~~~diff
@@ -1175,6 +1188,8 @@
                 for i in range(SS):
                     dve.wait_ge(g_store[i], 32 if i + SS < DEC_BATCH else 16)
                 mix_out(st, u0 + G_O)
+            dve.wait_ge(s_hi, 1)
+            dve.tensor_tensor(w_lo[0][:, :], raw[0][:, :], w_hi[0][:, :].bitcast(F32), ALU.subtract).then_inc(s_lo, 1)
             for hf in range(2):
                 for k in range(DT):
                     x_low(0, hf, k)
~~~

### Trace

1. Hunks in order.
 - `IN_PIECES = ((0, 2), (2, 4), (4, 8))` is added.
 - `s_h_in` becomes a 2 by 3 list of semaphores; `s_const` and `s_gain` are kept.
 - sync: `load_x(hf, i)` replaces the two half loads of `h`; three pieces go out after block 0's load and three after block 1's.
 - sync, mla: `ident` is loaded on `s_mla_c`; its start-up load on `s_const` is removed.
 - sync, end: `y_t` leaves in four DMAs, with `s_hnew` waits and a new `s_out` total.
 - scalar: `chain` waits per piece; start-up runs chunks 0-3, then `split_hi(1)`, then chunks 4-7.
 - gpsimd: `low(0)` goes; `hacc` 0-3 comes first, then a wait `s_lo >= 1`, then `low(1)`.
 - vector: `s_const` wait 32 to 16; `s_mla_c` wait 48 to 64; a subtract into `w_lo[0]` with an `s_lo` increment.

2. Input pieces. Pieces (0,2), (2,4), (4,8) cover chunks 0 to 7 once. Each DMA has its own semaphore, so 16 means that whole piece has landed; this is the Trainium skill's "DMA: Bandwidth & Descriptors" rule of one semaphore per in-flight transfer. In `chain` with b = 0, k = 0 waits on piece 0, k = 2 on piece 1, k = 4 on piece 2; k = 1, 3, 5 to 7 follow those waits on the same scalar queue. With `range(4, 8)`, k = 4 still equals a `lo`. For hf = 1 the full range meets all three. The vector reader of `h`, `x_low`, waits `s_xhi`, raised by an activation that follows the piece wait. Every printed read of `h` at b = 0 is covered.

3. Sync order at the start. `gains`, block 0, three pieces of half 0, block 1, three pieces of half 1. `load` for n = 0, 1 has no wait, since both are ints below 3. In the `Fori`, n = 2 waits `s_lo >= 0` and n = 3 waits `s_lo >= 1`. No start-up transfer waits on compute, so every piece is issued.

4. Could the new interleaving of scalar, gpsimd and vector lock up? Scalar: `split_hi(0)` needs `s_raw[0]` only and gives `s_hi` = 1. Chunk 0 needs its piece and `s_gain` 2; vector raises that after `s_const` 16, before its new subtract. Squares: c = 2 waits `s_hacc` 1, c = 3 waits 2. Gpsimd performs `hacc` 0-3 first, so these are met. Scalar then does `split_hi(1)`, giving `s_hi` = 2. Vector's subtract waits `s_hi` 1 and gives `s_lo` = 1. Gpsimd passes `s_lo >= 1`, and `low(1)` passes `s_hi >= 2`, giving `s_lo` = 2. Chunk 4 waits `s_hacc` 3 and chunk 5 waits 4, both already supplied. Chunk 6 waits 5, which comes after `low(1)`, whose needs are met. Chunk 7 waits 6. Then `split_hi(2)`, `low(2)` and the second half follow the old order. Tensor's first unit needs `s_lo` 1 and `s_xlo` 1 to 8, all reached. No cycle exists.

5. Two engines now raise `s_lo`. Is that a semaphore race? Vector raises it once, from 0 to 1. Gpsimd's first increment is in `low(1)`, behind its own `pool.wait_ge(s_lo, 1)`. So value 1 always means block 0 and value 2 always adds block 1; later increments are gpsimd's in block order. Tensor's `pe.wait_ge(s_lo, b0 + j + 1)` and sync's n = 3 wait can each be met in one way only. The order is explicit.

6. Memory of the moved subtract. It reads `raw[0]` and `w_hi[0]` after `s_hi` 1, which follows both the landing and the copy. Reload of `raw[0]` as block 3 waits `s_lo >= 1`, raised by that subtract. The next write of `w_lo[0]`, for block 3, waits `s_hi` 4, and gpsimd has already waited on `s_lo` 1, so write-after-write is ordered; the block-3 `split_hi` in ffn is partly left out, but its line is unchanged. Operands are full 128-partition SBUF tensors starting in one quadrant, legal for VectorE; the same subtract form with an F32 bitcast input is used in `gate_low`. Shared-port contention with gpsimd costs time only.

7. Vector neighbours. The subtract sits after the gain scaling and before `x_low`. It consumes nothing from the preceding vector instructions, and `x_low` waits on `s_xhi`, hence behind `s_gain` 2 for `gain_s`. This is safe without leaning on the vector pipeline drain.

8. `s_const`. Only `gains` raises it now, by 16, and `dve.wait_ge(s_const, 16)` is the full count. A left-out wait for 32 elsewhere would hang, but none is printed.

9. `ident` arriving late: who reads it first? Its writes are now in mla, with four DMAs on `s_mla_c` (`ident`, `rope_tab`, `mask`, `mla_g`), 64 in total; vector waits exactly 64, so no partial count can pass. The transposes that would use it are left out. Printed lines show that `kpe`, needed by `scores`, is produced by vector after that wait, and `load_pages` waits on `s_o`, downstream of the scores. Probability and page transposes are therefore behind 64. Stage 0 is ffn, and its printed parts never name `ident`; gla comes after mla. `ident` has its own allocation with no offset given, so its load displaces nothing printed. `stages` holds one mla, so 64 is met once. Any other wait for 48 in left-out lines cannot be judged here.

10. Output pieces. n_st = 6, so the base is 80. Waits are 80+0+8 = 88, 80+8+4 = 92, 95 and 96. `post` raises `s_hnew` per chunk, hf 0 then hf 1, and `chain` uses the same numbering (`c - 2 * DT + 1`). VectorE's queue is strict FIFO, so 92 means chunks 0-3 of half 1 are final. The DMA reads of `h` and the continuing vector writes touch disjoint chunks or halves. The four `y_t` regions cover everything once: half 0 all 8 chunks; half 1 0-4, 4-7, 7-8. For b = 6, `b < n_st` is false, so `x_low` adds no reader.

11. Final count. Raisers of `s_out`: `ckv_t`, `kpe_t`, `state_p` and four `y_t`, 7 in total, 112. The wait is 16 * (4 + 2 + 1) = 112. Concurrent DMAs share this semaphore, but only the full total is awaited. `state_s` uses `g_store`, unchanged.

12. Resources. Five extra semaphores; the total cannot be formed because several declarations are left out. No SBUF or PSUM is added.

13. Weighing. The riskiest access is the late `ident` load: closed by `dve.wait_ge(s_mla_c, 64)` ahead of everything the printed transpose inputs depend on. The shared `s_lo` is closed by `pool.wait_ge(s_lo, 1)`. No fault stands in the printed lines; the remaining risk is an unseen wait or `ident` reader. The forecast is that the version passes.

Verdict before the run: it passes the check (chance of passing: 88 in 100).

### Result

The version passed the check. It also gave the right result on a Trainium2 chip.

* * *

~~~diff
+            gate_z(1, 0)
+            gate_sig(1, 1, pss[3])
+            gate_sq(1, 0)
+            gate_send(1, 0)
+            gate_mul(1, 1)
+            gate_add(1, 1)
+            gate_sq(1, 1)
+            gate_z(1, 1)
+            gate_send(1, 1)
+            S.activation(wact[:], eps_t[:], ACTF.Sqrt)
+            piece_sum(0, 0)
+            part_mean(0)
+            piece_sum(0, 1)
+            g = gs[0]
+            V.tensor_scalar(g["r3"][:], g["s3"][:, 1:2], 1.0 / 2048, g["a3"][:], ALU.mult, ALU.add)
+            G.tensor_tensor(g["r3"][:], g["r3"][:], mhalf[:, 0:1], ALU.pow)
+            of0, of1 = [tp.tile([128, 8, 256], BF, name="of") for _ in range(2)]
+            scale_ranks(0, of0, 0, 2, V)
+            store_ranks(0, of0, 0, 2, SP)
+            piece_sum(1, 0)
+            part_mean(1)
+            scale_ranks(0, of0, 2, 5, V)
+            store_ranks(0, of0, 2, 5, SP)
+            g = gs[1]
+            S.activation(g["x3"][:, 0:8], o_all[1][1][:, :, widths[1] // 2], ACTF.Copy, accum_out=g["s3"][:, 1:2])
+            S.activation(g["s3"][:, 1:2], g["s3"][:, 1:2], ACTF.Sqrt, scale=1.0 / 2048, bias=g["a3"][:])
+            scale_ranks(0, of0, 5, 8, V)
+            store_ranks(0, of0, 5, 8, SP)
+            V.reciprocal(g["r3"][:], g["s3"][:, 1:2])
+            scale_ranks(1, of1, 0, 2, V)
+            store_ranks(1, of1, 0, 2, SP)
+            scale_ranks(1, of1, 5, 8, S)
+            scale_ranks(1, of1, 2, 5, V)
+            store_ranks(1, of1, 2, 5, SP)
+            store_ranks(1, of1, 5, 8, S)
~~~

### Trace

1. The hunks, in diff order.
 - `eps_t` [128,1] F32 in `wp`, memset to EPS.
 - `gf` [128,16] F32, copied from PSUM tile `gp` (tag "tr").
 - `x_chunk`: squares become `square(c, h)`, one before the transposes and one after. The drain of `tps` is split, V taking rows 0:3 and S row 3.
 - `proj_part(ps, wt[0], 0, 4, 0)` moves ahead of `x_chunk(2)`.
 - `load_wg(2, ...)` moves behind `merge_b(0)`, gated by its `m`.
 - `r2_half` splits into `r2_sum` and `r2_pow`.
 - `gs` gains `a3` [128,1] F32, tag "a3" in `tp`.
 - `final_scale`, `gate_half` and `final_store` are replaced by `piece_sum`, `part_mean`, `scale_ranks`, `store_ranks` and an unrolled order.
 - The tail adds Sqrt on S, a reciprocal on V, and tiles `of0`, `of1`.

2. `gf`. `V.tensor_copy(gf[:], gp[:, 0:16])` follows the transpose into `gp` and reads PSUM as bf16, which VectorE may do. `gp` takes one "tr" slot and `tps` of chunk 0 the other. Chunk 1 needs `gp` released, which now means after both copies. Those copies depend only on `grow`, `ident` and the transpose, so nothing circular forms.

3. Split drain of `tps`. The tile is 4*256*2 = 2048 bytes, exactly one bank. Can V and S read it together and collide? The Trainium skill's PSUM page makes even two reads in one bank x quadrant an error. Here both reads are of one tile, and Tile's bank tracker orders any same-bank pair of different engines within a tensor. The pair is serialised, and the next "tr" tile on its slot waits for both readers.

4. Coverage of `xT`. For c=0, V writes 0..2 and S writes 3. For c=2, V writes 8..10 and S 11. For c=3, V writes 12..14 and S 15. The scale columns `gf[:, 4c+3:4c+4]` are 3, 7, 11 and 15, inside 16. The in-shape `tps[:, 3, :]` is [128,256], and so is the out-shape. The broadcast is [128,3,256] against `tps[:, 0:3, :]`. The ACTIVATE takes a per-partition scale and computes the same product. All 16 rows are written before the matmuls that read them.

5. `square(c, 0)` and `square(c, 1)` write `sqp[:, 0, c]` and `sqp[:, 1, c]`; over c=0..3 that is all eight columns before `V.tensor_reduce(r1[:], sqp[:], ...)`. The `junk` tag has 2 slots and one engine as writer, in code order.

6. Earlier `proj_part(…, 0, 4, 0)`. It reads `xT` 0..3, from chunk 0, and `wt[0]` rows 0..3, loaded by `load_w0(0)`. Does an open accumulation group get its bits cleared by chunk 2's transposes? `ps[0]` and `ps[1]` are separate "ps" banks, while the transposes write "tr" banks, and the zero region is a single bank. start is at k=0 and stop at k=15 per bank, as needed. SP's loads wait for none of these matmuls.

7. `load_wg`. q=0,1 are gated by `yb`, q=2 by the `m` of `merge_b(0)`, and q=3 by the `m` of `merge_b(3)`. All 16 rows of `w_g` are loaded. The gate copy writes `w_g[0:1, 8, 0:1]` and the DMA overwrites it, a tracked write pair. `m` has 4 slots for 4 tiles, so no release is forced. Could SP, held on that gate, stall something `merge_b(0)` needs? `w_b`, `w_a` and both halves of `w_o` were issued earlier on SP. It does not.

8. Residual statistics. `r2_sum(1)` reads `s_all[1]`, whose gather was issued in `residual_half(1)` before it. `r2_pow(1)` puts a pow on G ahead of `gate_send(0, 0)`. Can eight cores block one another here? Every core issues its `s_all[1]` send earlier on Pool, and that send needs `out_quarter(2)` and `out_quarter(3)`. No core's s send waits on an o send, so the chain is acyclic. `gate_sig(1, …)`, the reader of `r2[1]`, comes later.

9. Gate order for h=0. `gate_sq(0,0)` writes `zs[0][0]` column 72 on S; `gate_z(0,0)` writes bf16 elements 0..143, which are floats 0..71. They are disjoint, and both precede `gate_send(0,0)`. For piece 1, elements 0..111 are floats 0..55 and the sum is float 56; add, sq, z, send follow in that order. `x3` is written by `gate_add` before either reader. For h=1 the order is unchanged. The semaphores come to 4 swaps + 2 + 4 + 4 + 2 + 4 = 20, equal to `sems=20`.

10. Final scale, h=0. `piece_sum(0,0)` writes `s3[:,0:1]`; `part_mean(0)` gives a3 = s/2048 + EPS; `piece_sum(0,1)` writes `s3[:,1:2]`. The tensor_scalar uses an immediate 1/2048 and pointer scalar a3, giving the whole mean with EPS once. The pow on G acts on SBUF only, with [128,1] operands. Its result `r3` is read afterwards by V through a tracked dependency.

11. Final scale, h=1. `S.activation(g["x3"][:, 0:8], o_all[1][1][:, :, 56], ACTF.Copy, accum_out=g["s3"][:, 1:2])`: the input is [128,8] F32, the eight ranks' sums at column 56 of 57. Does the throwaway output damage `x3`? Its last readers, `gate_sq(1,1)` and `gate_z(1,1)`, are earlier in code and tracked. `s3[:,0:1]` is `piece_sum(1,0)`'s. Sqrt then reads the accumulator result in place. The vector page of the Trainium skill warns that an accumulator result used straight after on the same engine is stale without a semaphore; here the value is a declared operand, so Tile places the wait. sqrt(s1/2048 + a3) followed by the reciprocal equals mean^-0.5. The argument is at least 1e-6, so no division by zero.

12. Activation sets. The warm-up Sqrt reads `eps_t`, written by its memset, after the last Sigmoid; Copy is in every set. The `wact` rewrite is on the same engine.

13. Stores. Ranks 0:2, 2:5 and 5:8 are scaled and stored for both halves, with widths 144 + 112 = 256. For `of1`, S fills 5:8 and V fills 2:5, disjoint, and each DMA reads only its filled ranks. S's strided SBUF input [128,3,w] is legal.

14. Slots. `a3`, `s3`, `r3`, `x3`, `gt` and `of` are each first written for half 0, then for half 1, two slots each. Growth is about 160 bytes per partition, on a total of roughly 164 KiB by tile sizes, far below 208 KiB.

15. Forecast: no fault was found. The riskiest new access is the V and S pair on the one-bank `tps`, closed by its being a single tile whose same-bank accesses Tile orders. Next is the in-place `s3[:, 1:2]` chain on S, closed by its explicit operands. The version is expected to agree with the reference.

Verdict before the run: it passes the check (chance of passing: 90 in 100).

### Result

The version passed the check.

_Assigned task_
Each line that contains the string "added" should be copied from the data above.

_Written solution_
 - `IN_PIECES = ((0, 2), (2, 4), (4, 8))` is added.
12. Resources. Five extra semaphores; the total cannot be formed because several declarations are left out. No SBUF or PSUM is added.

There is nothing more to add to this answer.